**Work to be completed:** Return the data below exactly, but only from the line containing "11. Bank rotation" through the line containing "12. Small tmp", with both of those lines included.

BEGIN

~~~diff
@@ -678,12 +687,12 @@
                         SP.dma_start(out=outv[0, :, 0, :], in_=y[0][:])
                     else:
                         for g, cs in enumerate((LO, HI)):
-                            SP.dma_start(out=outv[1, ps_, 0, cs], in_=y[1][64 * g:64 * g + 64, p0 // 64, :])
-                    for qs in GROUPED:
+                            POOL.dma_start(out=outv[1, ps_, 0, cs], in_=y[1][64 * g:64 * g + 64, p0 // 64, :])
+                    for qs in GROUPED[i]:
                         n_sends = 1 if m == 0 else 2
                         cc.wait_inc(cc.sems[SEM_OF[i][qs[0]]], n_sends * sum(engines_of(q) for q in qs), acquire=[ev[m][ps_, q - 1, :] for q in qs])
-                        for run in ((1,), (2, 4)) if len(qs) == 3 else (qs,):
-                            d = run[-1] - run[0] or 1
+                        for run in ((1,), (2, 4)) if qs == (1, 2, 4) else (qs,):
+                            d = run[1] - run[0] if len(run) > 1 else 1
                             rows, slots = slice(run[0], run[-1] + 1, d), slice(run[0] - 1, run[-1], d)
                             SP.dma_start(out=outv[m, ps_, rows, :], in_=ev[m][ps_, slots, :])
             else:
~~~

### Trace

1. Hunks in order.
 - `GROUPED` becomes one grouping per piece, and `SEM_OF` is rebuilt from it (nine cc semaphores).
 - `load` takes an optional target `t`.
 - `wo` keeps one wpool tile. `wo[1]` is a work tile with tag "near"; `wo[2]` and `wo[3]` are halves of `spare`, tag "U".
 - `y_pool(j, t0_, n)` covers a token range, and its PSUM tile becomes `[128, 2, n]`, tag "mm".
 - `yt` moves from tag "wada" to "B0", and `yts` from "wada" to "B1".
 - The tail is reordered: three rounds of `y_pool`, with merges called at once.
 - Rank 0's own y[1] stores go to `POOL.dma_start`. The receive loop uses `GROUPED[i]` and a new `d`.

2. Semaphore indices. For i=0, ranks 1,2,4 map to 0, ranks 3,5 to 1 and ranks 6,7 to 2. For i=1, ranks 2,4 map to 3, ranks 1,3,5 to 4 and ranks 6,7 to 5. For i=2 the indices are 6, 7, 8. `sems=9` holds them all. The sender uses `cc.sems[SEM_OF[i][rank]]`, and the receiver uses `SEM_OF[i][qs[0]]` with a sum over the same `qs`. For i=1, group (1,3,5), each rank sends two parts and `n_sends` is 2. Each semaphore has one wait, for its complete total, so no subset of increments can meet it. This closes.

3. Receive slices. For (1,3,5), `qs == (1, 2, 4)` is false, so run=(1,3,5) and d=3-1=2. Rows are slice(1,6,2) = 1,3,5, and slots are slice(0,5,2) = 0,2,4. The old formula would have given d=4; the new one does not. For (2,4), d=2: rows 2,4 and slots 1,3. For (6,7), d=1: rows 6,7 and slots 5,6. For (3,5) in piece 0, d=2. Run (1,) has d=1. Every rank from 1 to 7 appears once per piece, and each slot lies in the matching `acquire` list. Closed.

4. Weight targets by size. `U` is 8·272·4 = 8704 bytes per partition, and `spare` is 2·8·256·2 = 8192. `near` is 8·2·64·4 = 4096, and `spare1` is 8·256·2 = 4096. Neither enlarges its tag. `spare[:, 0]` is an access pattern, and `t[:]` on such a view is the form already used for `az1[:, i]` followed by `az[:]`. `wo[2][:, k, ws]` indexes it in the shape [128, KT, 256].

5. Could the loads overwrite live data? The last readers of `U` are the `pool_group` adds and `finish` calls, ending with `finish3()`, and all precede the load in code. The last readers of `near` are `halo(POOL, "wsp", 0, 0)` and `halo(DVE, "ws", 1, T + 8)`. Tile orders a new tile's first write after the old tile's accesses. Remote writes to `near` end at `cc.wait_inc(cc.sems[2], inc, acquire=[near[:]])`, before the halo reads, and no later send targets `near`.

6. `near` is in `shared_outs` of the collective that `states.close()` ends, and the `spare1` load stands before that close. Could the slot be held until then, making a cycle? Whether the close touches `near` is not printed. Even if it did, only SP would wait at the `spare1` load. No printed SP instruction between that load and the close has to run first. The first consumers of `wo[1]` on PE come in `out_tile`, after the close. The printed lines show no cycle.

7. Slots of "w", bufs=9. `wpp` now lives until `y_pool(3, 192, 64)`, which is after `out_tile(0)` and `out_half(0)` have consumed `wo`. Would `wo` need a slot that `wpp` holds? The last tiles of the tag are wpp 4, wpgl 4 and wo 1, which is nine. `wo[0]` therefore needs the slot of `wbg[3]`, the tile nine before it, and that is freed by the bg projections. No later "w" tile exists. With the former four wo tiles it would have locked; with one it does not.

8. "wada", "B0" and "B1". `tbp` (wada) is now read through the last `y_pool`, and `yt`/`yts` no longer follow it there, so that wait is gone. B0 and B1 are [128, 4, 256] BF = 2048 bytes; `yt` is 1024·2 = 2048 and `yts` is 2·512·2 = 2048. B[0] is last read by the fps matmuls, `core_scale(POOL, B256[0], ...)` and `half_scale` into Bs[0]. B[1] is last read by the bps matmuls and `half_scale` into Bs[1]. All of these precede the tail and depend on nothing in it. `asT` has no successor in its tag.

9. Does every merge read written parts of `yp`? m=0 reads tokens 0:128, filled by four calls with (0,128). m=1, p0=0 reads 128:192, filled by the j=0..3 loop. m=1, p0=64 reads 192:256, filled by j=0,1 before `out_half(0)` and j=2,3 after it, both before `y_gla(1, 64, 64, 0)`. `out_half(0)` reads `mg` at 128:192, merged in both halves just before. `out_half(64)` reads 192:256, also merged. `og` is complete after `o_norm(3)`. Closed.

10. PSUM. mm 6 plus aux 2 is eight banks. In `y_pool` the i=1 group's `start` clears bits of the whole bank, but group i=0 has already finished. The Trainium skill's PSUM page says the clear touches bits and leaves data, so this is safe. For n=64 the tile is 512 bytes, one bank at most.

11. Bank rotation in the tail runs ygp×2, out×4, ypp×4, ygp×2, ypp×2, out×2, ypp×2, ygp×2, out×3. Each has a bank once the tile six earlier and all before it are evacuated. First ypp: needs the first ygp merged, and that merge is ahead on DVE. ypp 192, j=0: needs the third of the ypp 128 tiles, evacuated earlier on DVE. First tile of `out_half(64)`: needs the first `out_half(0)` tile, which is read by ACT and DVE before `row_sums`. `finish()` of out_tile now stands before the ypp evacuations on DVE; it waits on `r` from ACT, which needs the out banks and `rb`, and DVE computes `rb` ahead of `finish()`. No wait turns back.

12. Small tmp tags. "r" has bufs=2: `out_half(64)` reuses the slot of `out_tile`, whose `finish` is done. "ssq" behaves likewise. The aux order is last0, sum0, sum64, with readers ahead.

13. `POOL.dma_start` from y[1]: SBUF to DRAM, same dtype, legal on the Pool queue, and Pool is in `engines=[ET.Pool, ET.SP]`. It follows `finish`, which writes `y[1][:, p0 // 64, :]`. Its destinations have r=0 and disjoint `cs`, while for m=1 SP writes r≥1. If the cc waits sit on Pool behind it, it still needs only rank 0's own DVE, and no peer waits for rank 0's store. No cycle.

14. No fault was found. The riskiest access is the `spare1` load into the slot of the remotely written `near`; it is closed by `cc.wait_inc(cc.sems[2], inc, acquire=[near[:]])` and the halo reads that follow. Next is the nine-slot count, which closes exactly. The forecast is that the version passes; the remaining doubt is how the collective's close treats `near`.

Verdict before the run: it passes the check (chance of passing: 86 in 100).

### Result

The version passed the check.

END

**Answer:**
11. Bank rotation in the tail runs ygp×2, out×4, ypp×4, ygp×2, ypp×2, out×2, ypp×2, ygp×2, out×3. Each has a bank once the tile six earlier and all before it are evacuated. First ypp: needs the first ygp merged, and that merge is ahead on DVE. ypp 192, j=0: needs the third of the ypp 128 tiles, evacuated earlier on DVE. First tile of `out_half(64)`: needs the first `out_half(0)` tile, which is read by ACT and DVE before `row_sums`. `finish()` of out_tile now stands before the ypp evacuations on DVE; it waits on `r` from ACT, which needs the out banks and `rb`, and DVE computes `rb` ahead of `finish()`. No wait turns back.

12. Small tmp tags. "r" has bufs=2: `out_half(64)` reuses the slot of `out_tile`, whose `finish` is done. "ssq" behaves likewise. The aux order is last0, sum0, sum64, with readers ahead.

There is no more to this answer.